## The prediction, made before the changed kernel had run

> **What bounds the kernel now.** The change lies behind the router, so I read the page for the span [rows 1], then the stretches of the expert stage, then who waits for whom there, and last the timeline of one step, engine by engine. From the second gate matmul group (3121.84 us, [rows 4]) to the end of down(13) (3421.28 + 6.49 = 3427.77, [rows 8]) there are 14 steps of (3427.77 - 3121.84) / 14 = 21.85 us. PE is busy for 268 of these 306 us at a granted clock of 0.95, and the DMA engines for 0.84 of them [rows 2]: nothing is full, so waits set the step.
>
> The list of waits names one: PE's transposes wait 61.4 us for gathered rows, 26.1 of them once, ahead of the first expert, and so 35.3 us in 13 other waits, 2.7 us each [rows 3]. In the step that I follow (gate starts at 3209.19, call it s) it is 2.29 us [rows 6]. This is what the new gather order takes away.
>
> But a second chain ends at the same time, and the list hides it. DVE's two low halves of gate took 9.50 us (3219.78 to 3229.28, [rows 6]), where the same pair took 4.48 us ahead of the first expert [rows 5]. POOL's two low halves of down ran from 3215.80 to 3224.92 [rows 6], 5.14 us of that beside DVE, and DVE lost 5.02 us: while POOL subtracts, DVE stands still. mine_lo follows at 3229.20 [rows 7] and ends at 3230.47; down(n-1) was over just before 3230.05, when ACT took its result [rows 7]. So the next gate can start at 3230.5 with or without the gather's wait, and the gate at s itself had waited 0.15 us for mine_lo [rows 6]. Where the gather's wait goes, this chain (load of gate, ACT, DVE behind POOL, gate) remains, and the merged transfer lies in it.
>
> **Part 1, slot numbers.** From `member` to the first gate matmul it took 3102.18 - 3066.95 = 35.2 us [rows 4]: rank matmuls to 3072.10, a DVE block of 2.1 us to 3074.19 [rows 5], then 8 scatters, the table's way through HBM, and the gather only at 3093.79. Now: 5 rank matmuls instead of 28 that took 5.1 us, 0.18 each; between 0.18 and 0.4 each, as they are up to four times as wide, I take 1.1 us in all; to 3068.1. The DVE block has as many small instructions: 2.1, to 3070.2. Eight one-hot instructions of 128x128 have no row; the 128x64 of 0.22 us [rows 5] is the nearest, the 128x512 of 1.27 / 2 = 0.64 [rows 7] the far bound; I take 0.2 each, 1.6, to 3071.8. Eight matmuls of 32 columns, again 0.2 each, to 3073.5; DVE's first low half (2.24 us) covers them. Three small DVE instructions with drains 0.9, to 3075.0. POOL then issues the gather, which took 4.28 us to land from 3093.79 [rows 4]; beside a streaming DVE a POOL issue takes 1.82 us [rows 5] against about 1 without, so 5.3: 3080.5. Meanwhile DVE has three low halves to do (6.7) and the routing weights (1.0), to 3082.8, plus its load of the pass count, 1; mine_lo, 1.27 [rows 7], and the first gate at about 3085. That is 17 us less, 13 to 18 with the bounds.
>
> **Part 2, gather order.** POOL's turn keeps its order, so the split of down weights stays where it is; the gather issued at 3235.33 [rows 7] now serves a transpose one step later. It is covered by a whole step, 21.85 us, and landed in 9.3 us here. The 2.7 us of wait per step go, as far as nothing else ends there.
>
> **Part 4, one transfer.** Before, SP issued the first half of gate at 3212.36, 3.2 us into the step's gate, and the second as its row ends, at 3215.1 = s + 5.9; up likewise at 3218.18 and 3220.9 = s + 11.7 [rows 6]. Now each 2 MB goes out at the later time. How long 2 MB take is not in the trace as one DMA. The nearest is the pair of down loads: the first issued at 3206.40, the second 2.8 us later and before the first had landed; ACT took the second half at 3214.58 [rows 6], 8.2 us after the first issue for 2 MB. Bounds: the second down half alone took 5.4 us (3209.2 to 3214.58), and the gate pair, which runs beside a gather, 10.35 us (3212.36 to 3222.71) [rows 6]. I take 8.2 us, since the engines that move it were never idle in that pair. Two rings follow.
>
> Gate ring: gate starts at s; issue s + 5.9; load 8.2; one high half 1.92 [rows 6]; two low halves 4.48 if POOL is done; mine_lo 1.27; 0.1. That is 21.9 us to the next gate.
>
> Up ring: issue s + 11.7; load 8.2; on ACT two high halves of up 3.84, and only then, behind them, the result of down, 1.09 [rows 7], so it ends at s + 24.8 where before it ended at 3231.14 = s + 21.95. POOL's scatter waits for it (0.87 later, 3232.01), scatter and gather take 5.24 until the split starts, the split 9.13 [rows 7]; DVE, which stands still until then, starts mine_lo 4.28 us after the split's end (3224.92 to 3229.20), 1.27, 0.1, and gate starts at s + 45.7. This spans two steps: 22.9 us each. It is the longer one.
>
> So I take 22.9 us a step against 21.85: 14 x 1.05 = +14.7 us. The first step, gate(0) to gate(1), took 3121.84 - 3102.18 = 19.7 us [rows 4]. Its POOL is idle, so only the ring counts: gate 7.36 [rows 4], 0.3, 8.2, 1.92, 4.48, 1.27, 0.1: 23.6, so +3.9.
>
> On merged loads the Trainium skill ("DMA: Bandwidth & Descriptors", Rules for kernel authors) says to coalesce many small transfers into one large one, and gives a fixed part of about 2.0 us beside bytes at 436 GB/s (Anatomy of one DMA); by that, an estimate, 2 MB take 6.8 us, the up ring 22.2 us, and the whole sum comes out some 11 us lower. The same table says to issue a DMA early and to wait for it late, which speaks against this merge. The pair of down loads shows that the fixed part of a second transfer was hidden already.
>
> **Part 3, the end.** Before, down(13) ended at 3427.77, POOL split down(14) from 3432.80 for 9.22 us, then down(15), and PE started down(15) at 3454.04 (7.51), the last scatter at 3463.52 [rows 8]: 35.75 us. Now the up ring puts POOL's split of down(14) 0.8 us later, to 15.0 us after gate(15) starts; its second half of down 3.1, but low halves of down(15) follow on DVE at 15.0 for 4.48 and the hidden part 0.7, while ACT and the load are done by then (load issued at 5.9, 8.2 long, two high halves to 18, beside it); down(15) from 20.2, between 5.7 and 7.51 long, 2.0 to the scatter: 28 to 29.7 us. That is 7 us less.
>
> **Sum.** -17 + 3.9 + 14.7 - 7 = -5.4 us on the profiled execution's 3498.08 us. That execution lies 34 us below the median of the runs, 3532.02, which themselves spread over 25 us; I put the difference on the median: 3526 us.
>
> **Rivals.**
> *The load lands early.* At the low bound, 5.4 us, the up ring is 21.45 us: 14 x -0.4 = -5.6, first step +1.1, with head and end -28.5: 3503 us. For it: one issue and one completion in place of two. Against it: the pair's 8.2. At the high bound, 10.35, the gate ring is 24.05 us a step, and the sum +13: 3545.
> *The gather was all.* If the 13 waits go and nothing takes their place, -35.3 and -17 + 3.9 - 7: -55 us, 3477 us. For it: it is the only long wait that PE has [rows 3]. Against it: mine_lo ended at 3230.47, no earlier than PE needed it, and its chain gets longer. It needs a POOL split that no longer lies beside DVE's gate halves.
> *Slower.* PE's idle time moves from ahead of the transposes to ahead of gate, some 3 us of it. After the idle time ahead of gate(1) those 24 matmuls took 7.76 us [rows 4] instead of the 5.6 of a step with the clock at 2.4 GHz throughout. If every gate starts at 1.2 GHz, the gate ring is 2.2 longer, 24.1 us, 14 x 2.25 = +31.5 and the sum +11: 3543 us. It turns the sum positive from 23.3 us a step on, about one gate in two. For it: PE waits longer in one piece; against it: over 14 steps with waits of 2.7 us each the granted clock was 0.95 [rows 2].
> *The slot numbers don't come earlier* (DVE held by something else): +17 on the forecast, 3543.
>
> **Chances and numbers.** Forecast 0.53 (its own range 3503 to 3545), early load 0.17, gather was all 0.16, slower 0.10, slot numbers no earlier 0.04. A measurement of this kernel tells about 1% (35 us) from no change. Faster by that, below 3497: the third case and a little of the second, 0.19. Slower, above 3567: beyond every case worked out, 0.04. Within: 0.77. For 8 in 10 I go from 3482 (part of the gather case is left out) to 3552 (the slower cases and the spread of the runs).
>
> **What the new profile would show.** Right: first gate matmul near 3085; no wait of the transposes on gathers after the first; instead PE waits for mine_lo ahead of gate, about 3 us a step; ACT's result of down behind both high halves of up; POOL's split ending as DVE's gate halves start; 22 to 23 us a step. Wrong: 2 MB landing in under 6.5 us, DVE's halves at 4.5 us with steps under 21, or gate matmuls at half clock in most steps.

::::::

_Instructions to follow_
The required answer is the run of lines above, starting at the line with "sum +13: 3545." and ending at the line with "DVE's gate halves.", reproduced exactly with both ends.

_Solution to this problem_
> *The load lands early.* At the low bound, 5.4 us, the up ring is 21.45 us: 14 x -0.4 = -5.6, first step +1.1, with head and end -28.5: 3503 us. For it: one issue and one completion in place of two. Against it: the pair's 8.2. At the high bound, 10.35, the gate ring is 24.05 us a step, and the sum +13: 3545.
> *The gather was all.* If the 13 waits go and nothing takes their place, -35.3 and -17 + 3.9 - 7: -55 us, 3477 us. For it: it is the only long wait that PE has [rows 3]. Against it: mine_lo ended at 3230.47, no earlier than PE needed it, and its chain gets longer. It needs a POOL split that no longer lies beside DVE's gate halves.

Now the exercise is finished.